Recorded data
+ + + + +

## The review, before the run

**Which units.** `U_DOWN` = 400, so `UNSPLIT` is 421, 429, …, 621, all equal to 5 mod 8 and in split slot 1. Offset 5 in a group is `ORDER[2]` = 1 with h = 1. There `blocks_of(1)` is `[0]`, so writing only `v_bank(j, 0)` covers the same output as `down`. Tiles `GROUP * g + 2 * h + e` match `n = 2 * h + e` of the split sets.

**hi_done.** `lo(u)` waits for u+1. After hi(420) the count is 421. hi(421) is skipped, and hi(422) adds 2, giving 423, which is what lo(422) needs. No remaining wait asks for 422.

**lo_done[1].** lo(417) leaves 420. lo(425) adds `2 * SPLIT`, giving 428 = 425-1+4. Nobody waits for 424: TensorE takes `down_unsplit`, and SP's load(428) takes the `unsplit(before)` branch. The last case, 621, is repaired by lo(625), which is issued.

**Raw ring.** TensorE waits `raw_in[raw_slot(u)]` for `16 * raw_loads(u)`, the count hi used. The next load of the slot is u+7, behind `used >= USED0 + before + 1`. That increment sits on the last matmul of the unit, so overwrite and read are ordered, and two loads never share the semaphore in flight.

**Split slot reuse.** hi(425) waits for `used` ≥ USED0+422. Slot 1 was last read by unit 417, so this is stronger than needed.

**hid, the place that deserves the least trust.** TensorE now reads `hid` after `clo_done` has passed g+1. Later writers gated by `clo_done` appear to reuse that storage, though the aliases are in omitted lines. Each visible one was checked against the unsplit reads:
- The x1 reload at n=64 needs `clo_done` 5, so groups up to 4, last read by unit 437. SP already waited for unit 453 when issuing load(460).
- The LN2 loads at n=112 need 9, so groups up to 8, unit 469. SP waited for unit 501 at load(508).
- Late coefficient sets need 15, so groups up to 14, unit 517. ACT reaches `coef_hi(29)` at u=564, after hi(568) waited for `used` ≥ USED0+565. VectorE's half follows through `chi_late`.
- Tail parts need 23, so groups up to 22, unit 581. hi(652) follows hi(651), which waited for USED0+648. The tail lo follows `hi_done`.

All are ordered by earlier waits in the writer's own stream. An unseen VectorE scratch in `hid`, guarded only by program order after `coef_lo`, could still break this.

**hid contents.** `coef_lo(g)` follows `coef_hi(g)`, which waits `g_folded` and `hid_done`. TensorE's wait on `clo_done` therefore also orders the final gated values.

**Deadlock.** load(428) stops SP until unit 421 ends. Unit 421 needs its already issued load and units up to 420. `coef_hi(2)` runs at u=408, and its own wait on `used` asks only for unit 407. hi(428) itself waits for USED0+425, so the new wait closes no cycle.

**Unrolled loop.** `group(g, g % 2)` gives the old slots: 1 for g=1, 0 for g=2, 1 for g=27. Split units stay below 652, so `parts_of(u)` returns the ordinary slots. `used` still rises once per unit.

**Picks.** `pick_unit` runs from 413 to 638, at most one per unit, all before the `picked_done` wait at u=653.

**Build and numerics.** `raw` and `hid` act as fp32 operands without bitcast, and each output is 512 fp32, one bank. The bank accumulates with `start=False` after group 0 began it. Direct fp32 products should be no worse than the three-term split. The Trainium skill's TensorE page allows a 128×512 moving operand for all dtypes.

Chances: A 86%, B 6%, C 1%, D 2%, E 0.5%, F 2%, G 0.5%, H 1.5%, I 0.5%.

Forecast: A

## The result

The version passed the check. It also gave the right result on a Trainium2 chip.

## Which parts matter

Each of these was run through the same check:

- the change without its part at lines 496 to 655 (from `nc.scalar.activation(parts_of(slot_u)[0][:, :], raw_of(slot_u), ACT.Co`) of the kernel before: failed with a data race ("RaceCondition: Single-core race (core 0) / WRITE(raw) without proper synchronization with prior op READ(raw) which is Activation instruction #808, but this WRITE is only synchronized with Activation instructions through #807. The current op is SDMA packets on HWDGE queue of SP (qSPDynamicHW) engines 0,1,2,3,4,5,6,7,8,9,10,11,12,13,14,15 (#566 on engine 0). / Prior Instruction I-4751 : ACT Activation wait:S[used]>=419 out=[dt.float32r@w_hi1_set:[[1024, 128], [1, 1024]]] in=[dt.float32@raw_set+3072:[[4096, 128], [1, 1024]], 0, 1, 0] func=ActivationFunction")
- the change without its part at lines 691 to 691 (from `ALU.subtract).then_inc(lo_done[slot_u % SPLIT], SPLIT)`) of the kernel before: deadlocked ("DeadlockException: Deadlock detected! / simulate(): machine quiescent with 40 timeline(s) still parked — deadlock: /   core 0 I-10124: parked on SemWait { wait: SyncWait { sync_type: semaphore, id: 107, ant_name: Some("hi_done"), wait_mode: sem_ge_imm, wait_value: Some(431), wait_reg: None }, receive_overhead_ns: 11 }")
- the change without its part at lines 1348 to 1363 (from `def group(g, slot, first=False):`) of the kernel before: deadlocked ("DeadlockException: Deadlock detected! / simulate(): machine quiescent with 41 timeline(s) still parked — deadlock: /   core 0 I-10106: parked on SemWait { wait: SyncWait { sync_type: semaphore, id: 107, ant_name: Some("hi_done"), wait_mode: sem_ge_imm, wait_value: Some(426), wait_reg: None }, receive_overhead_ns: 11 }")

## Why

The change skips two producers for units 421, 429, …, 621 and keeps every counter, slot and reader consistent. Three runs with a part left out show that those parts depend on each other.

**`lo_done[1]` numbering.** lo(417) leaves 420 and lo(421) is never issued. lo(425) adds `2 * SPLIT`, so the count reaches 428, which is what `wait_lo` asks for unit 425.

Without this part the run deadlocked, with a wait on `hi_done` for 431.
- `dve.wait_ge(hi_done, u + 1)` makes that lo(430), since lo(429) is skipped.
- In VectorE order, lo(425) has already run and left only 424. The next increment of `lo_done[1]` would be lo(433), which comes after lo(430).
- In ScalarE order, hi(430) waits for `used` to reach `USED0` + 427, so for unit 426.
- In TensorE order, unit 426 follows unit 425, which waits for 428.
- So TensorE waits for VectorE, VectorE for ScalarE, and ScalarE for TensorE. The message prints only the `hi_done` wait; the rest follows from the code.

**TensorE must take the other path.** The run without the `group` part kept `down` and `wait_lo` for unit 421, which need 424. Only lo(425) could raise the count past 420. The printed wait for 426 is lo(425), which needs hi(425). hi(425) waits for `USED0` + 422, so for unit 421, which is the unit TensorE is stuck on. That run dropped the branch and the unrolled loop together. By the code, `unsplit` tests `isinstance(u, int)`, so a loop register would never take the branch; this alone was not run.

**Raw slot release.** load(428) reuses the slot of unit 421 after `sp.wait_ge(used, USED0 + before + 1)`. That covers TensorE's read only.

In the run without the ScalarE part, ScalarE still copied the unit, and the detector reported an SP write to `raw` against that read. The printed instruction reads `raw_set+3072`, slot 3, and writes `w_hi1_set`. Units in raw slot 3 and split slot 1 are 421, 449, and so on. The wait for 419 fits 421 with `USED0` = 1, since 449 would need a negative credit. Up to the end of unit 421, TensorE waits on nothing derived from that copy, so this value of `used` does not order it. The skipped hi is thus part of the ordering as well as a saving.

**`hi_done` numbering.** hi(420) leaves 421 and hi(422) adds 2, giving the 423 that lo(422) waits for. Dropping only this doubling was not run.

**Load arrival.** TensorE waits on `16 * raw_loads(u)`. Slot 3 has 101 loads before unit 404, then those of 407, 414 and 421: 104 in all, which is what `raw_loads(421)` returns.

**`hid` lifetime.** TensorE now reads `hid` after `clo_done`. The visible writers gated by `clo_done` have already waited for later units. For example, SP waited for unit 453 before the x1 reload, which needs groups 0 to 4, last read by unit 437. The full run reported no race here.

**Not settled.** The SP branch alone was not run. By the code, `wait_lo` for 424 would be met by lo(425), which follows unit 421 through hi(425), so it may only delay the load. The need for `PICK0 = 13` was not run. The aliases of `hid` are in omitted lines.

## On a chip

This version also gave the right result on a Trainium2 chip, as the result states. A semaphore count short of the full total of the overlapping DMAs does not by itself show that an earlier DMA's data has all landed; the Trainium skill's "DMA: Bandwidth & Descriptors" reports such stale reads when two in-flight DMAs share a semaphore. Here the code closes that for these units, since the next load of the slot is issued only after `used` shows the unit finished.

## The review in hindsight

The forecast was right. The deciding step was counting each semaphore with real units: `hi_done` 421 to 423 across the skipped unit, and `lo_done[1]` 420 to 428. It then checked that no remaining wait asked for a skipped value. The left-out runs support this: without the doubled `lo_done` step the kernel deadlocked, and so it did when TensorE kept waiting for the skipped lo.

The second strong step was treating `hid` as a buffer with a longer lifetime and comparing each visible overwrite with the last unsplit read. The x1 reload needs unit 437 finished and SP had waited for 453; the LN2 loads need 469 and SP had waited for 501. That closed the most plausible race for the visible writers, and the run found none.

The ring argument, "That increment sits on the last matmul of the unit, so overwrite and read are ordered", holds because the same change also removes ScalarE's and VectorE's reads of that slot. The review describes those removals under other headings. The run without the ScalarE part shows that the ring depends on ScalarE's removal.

+ + + + +

Aim of the task: Taking the entries above, write out exactly each line from the one holding "semaphore in flight." to the one holding "- Late coefficient", both included, and stop there.

Result of this exercise:
**Raw ring.** TensorE waits `raw_in[raw_slot(u)]` for `16 * raw_loads(u)`, the count hi used. The next load of the slot is u+7, behind `used >= USED0 + before + 1`. That increment sits on the last matmul of the unit, so overwrite and read are ordered, and two loads never share the semaphore in flight.

**Split slot reuse.** hi(425) waits for `used` ≥ USED0+422. Slot 1 was last read by unit 417, so this is stronger than needed.

**hid, the place that deserves the least trust.** TensorE now reads `hid` after `clo_done` has passed g+1. Later writers gated by `clo_done` appear to reuse that storage, though the aliases are in omitted lines. Each visible one was checked against the unsplit reads:
- The x1 reload at n=64 needs `clo_done` 5, so groups up to 4, last read by unit 437. SP already waited for unit 453 when issuing load(460).
- The LN2 loads at n=112 need 9, so groups up to 8, unit 469. SP waited for unit 501 at load(508).
- Late coefficient sets need 15, so groups up to 14, unit 517. ACT reaches `coef_hi(29)` at u=564, after hi(568) waited for `used` ≥ USED0+565. VectorE's half follows through `chi_late`.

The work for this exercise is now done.